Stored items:

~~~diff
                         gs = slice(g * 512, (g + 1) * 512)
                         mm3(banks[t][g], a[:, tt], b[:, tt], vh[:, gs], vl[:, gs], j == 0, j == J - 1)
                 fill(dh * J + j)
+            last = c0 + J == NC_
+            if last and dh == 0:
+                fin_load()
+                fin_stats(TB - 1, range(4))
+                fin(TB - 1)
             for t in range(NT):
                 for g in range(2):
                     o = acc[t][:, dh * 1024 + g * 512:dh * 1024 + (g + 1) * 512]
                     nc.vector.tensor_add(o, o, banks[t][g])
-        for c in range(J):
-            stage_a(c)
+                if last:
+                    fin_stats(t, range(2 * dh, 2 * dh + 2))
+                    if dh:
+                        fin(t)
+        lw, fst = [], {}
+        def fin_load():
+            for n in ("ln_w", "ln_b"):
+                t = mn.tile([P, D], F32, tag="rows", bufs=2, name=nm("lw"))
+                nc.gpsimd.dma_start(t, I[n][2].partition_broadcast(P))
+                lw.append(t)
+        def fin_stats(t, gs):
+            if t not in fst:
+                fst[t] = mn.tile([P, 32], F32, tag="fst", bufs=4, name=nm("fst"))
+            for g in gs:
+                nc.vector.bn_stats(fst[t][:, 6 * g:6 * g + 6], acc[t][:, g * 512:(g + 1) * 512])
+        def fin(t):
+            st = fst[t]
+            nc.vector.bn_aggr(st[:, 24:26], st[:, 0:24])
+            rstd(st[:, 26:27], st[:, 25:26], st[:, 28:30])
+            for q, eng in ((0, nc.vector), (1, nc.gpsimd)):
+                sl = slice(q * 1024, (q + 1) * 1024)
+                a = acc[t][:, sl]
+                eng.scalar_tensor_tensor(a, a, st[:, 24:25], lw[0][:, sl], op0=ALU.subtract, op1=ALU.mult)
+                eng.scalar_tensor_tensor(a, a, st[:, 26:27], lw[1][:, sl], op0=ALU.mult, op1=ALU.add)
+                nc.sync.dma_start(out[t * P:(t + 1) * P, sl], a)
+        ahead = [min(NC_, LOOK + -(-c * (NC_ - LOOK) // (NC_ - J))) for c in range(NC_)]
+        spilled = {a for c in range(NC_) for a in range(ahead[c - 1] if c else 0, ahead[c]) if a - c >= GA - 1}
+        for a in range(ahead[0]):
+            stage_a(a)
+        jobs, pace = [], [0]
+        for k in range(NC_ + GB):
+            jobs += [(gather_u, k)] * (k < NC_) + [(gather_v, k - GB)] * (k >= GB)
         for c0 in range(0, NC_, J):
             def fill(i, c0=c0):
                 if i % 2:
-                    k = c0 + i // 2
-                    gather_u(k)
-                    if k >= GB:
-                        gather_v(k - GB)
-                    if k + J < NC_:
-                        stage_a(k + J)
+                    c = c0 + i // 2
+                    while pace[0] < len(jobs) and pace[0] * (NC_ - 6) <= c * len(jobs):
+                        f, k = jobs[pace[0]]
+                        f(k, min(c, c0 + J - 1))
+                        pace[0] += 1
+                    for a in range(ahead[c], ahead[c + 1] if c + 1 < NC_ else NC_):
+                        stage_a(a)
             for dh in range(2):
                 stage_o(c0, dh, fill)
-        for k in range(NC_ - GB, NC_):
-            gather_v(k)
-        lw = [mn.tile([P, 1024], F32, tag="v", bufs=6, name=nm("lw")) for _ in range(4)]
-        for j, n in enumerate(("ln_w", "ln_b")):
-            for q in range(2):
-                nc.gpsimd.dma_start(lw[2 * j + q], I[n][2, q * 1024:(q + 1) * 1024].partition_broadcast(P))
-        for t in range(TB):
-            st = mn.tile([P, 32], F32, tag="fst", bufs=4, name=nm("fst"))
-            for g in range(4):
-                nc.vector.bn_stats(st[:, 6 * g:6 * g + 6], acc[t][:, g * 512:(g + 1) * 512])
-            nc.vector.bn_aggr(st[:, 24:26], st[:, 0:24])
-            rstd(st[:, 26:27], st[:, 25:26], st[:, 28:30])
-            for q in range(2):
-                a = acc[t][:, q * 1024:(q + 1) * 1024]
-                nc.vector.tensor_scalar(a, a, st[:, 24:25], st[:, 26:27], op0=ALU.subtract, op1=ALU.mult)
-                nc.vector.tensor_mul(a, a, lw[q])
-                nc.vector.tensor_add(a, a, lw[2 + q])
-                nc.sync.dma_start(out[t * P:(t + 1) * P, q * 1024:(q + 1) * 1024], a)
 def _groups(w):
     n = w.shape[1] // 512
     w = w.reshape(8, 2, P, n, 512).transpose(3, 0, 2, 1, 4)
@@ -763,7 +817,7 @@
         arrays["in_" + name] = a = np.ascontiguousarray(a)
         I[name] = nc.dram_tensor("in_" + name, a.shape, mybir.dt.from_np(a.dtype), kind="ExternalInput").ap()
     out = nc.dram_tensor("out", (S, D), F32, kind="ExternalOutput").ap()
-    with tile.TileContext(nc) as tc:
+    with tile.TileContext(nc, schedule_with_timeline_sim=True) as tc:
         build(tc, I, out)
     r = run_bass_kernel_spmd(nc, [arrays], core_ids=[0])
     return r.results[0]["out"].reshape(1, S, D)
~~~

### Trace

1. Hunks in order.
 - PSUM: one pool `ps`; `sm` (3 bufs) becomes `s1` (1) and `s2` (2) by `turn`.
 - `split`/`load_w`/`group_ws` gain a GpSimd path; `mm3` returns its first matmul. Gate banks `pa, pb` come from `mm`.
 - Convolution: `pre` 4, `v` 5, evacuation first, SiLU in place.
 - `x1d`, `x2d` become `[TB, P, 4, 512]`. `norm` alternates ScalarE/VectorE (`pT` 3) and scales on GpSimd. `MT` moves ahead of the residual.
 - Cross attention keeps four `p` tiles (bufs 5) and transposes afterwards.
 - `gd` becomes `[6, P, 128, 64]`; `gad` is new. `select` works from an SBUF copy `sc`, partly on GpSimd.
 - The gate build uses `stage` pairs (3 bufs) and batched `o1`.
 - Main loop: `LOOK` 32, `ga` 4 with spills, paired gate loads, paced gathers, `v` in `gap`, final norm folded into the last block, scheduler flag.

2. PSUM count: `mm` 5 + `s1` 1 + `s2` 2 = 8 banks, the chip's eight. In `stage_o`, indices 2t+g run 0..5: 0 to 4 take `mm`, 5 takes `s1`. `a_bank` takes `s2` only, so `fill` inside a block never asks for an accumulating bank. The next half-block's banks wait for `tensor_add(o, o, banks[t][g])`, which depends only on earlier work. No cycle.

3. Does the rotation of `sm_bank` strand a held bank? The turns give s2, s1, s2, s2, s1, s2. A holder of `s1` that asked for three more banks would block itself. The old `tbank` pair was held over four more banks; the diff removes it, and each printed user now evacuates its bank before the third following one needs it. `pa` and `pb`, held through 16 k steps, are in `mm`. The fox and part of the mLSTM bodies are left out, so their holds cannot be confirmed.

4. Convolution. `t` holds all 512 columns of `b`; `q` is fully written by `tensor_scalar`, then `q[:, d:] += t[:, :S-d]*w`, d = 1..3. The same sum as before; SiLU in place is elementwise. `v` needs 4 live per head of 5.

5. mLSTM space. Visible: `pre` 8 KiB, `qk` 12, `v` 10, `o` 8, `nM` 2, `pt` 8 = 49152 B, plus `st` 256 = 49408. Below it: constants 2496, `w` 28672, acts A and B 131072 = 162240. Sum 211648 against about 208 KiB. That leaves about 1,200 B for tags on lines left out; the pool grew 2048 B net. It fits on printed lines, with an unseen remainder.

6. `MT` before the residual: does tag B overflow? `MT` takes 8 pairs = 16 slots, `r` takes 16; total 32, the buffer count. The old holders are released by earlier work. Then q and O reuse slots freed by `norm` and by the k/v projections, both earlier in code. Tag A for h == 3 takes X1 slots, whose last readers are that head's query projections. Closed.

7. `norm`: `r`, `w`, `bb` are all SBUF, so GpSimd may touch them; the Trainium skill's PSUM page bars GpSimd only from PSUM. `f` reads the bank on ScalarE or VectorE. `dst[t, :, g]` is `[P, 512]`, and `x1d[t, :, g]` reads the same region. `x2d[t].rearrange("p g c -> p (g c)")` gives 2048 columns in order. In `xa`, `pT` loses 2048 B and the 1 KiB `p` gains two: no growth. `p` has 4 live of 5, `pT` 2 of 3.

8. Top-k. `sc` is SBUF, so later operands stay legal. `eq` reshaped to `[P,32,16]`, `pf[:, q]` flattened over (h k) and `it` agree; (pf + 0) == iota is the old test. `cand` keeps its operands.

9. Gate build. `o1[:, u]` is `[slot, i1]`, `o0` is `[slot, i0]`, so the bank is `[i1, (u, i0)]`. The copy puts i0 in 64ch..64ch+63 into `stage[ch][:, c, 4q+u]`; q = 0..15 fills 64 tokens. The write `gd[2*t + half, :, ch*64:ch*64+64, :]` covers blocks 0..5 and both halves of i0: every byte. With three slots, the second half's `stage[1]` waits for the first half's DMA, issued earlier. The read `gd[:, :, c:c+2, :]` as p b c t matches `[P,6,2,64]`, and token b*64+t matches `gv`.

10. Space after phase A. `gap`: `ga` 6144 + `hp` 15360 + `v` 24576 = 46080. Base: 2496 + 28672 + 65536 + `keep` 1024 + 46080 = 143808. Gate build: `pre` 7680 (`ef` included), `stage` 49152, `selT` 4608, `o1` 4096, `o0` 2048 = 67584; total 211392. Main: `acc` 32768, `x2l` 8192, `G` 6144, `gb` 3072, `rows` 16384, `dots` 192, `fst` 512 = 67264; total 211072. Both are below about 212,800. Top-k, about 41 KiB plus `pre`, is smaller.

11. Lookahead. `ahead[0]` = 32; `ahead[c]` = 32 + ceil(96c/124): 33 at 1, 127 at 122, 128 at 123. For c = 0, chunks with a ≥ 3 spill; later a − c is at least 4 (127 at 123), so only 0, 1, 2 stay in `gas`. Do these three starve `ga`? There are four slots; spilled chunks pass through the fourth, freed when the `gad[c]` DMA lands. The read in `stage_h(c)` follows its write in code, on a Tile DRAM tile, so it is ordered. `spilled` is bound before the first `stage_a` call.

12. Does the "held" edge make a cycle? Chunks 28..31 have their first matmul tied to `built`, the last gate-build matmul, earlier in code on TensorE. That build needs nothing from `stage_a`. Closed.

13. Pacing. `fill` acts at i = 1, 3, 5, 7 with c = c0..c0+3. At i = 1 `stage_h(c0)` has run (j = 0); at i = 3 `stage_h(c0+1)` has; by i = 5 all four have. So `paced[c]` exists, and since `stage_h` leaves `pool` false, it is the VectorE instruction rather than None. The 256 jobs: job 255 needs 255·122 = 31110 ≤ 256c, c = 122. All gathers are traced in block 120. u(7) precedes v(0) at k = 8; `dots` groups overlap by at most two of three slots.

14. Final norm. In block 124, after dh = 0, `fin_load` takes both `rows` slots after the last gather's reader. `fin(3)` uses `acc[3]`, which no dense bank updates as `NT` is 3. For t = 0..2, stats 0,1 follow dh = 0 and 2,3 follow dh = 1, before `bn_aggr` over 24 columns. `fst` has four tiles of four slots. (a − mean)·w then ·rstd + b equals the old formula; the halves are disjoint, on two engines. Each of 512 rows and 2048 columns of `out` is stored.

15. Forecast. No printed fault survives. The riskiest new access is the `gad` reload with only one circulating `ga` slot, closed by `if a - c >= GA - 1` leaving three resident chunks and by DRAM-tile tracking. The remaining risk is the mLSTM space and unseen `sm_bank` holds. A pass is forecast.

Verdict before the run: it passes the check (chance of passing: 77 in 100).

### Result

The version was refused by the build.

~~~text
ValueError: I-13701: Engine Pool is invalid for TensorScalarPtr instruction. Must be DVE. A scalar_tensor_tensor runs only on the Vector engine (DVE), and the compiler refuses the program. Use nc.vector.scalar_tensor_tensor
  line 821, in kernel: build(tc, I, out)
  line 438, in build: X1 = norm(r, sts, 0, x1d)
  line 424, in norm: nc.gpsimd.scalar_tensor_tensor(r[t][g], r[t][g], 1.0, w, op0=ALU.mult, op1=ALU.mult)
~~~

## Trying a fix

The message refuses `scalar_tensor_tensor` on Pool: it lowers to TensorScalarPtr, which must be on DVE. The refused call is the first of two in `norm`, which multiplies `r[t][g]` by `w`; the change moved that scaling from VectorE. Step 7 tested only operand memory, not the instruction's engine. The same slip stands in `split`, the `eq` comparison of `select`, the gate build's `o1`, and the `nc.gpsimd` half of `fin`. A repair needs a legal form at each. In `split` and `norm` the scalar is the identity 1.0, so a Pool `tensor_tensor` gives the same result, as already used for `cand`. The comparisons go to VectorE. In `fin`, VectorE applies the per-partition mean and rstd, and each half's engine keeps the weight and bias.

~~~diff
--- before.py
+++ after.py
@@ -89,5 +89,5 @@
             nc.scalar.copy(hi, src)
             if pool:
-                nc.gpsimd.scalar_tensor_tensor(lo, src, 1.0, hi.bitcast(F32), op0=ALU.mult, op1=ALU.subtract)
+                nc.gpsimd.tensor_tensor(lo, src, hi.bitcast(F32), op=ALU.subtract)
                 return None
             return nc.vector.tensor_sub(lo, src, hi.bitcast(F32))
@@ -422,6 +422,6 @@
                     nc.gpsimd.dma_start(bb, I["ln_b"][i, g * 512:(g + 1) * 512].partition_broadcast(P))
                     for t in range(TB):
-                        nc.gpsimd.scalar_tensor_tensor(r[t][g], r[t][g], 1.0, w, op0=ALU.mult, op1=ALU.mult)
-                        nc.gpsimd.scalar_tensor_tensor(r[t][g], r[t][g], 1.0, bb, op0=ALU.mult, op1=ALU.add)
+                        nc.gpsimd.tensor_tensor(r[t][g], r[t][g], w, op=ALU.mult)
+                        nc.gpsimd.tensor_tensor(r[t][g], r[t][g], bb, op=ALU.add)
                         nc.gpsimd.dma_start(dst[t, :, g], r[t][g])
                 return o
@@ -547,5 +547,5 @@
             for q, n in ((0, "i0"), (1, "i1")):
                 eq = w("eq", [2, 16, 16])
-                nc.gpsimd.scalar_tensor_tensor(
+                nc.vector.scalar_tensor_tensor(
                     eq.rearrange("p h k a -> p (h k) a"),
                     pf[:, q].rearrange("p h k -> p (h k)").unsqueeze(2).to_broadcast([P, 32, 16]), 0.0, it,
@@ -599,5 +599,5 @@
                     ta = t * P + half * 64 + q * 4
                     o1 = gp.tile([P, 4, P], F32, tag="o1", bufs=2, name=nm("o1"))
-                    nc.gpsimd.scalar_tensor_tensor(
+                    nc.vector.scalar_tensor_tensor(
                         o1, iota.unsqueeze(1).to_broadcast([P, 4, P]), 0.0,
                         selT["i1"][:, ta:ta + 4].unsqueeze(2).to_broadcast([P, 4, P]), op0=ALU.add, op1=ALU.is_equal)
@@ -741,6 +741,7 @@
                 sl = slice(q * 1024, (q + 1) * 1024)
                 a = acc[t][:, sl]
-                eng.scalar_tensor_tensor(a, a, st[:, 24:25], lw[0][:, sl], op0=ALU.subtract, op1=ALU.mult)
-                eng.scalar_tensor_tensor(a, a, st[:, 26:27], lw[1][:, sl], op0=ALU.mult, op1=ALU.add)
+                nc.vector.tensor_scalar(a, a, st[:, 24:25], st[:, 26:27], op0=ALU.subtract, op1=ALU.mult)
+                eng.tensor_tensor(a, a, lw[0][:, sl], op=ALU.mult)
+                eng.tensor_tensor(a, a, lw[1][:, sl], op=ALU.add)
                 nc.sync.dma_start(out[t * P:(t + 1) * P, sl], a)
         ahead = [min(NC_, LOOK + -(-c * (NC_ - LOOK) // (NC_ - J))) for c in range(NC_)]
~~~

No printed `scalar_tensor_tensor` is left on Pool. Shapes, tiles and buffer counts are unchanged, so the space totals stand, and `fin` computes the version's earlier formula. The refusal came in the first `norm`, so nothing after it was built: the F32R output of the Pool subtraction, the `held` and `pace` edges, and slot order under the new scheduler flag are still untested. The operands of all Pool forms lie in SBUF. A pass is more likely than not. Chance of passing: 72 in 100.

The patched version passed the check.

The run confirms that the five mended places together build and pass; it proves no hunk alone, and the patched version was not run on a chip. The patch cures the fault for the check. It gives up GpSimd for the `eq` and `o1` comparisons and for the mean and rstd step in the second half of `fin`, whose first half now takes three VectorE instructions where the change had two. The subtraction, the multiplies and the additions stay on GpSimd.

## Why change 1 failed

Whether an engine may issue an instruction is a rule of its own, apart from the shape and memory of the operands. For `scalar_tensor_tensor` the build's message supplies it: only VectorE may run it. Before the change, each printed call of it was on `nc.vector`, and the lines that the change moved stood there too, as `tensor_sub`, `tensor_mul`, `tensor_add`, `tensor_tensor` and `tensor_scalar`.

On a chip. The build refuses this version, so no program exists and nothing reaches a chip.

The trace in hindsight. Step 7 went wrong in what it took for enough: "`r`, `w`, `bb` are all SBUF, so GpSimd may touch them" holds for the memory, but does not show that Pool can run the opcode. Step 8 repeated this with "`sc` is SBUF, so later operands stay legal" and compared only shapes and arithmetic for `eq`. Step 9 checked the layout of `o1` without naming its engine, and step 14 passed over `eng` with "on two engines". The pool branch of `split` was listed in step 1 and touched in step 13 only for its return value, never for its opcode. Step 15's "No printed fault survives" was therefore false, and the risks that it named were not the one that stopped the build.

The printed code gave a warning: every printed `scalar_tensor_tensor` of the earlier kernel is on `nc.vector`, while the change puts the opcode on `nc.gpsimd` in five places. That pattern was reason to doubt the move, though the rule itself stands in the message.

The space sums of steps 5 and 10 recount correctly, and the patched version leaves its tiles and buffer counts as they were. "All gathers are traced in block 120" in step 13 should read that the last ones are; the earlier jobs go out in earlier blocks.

==

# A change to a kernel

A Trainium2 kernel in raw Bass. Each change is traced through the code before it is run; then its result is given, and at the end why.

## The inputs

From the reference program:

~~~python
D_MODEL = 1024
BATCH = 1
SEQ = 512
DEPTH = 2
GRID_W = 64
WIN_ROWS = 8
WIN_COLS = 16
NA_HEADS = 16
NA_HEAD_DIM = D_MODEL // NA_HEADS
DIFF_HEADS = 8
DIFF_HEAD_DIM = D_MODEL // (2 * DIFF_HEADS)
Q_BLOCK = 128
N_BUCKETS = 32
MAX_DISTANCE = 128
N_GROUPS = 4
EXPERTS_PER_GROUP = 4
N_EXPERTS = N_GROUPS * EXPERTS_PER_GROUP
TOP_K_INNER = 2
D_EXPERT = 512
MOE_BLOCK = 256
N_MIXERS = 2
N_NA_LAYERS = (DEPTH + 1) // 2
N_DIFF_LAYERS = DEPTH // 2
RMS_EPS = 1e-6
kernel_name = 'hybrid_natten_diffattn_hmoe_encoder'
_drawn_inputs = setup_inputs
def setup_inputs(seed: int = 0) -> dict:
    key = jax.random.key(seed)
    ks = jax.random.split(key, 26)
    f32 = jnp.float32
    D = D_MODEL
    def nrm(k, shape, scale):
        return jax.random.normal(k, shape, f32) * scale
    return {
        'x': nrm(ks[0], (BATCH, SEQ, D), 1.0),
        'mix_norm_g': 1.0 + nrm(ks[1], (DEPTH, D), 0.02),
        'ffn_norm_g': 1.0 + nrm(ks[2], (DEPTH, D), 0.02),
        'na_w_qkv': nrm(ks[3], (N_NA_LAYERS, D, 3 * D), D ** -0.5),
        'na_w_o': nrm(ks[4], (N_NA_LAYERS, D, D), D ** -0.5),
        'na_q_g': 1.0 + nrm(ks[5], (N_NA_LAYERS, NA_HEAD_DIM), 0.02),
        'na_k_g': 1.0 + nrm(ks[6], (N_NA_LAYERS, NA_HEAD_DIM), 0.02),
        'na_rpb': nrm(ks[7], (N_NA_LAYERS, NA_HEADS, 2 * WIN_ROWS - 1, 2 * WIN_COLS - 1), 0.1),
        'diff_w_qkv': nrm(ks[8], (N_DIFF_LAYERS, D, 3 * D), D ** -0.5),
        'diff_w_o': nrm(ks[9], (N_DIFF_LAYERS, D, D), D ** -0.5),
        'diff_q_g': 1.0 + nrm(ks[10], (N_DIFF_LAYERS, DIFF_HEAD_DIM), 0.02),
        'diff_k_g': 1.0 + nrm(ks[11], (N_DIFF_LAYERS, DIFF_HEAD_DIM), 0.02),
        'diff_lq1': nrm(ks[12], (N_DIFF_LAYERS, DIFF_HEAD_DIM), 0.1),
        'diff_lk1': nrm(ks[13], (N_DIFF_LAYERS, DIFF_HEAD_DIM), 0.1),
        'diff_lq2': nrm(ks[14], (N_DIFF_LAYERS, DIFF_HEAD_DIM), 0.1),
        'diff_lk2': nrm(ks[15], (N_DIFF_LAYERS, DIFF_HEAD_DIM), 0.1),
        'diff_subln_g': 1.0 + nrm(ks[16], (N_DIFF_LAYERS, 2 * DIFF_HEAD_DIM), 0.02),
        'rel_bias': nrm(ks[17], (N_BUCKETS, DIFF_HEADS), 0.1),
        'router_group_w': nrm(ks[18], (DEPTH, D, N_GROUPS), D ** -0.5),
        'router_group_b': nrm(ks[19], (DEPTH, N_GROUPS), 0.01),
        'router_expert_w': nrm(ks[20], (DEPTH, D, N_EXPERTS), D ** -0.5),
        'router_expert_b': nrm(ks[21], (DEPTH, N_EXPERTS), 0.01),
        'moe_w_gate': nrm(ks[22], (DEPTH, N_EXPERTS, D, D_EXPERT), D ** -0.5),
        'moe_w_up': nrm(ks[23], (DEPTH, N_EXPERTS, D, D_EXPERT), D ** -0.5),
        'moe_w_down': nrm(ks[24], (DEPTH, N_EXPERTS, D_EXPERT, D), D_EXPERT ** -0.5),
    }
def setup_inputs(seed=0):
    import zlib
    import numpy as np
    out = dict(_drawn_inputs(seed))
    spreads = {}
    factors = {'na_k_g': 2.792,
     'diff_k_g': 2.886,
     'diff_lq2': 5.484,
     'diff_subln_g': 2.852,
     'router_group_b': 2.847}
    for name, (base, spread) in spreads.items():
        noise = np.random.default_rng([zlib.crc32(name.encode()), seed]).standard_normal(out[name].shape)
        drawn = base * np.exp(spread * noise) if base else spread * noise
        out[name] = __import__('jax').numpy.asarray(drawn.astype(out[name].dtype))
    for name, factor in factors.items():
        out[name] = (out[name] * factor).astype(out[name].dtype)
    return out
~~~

**WHAT IS EXPECTED:**
Reproduce verbatim the lines above, from the line with "keeps its operands." through the line with "9. Gate build.".

**SOLUTION TO THIS EXERCISE:**
8. Top-k. `sc` is SBUF, so later operands stay legal. `eq` reshaped to `[P,32,16]`, `pf[:, q]` flattened over (h k) and `it` agree; (pf + 0) == iota is the old test. `cand` keeps its operands.

9. Gate build. `o1[:, u]` is `[slot, i1]`, `o0` is `[slot, i0]`, so the bank is `[i1, (u, i0)]`. The copy puts i0 in 64ch..64ch+63 into `stage[ch][:, c, 4q+u]`; q = 0..15 fills 64 tokens. The write `gd[2*t + half, :, ch*64:ch*64+64, :]` covers blocks 0..5 and both halves of i0: every byte. With three slots, the second half's `stage[1]` waits for the first half's DMA, issued earlier. The read `gd[:, :, c:c+2, :]` as p b c t matches `[P,6,2,64]`, and token b*64+t matches `gv`.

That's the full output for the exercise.